── Data for review ──

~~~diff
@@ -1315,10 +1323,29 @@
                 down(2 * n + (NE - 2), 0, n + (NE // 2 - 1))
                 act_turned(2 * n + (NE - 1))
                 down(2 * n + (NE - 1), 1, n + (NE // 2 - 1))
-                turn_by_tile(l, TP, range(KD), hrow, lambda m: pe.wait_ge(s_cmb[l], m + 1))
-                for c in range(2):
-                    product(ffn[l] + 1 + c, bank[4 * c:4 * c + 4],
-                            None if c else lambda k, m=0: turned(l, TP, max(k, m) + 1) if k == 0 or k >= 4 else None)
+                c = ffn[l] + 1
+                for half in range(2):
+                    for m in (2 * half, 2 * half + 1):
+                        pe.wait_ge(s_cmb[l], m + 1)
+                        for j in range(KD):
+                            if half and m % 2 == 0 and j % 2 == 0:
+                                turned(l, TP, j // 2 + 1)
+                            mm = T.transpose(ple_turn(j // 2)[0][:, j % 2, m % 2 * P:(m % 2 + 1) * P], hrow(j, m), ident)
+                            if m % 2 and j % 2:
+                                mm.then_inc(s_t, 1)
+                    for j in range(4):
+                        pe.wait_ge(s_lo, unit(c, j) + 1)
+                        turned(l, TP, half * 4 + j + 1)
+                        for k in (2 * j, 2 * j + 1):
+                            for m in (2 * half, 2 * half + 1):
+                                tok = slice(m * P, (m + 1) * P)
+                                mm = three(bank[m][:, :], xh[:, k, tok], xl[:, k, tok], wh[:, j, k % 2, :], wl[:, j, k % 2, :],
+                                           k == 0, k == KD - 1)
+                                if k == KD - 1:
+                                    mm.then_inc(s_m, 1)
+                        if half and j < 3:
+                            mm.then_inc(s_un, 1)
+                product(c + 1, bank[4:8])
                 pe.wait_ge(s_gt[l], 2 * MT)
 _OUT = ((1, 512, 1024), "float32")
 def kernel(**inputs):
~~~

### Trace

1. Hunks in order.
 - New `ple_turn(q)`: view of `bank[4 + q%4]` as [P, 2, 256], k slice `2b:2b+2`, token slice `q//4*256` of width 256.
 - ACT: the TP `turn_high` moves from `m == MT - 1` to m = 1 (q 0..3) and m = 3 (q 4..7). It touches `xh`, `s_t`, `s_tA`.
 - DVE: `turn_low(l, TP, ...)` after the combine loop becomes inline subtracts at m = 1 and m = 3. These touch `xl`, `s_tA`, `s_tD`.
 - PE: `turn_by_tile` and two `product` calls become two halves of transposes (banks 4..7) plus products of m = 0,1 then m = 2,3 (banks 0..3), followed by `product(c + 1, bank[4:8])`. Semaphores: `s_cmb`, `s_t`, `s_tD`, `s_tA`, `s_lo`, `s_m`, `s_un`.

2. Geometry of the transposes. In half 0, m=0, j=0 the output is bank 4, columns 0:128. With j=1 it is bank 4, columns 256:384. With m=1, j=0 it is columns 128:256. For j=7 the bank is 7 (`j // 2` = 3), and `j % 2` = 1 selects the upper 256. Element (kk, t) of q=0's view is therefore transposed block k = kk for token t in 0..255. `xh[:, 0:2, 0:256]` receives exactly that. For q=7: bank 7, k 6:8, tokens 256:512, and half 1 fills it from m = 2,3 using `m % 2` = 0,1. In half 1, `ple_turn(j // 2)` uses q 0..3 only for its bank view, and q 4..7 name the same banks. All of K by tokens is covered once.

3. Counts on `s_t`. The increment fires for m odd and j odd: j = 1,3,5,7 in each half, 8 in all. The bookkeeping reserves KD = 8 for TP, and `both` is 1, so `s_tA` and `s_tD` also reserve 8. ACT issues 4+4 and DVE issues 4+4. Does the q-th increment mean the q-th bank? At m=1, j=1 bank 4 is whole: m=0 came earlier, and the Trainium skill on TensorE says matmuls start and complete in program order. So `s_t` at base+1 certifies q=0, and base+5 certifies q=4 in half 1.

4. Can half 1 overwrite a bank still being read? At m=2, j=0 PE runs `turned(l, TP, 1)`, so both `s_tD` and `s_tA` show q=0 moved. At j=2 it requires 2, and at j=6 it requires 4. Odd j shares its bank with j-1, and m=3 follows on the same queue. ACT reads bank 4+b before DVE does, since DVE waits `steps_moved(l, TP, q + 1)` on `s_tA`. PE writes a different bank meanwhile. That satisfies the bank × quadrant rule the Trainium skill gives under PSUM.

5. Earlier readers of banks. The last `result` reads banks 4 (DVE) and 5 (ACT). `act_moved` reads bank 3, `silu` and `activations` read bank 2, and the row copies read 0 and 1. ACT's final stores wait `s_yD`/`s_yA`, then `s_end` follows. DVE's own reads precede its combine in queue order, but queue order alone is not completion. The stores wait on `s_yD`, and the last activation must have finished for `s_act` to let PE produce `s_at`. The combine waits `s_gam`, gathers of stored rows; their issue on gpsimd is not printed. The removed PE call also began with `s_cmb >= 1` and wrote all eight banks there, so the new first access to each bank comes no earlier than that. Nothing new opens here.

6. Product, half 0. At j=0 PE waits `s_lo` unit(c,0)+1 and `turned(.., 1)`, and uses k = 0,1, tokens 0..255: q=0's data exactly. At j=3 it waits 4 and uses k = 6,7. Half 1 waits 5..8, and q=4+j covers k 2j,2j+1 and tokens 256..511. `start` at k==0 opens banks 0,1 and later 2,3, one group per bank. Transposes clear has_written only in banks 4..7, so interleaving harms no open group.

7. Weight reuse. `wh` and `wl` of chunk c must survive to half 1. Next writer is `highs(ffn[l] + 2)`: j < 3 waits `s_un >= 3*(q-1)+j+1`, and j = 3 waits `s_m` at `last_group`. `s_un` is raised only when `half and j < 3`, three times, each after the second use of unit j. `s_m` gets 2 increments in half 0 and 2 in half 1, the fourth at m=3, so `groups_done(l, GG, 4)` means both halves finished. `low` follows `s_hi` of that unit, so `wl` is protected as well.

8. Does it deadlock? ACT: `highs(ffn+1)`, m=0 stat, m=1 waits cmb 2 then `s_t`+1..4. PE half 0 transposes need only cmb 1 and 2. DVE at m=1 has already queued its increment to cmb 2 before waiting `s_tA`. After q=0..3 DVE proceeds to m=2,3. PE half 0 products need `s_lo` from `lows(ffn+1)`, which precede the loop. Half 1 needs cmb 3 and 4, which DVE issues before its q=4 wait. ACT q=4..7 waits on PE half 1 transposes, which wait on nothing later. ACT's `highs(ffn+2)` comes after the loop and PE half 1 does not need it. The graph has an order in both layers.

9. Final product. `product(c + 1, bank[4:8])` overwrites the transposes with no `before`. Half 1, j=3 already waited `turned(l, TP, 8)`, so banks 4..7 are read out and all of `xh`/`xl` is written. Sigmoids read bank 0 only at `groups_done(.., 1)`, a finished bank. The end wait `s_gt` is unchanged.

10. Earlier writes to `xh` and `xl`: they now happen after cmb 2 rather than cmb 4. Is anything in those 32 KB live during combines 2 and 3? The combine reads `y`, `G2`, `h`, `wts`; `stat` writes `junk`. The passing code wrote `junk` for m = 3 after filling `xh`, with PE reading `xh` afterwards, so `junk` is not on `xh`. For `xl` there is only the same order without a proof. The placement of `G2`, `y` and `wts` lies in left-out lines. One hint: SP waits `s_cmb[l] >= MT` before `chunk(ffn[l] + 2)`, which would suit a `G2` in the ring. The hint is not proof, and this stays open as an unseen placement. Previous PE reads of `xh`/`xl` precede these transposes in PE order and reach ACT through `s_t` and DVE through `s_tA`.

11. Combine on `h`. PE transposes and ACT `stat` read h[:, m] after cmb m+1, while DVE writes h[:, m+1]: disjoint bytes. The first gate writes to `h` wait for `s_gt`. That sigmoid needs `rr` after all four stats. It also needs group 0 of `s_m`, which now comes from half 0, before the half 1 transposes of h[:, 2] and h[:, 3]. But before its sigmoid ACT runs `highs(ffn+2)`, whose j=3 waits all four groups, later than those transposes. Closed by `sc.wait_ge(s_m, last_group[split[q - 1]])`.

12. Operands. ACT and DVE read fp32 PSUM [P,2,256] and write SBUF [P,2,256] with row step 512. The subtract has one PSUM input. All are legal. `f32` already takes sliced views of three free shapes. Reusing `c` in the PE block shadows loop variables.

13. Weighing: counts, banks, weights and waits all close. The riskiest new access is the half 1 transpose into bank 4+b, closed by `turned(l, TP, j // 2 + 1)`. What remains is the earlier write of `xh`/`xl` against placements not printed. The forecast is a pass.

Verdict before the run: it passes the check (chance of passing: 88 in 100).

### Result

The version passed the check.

───

> About this task: Starting from the line containing "11. Combine on", repeat each line through the end of the entries, exactly.

> Task solution:
11. Combine on `h`. PE transposes and ACT `stat` read h[:, m] after cmb m+1, while DVE writes h[:, m+1]: disjoint bytes. The first gate writes to `h` wait for `s_gt`. That sigmoid needs `rr` after all four stats. It also needs group 0 of `s_m`, which now comes from half 0, before the half 1 transposes of h[:, 2] and h[:, 3]. But before its sigmoid ACT runs `highs(ffn+2)`, whose j=3 waits all four groups, later than those transposes. Closed by `sc.wait_ge(s_m, last_group[split[q - 1]])`.

12. Operands. ACT and DVE read fp32 PSUM [P,2,256] and write SBUF [P,2,256] with row step 512. The subtract has one PSUM input. All are legal. `f32` already takes sliced views of three free shapes. Reusing `c` in the PE block shadows loop variables.

13. Weighing: counts, banks, weights and waits all close. The riskiest new access is the half 1 transpose into bank 4+b, closed by `turned(l, TP, j // 2 + 1)`. What remains is the earlier write of `xh`/`xl` against placements not printed. The forecast is a pass.

Verdict before the run: it passes the check (chance of passing: 88 in 100).

### Result

The version passed the check.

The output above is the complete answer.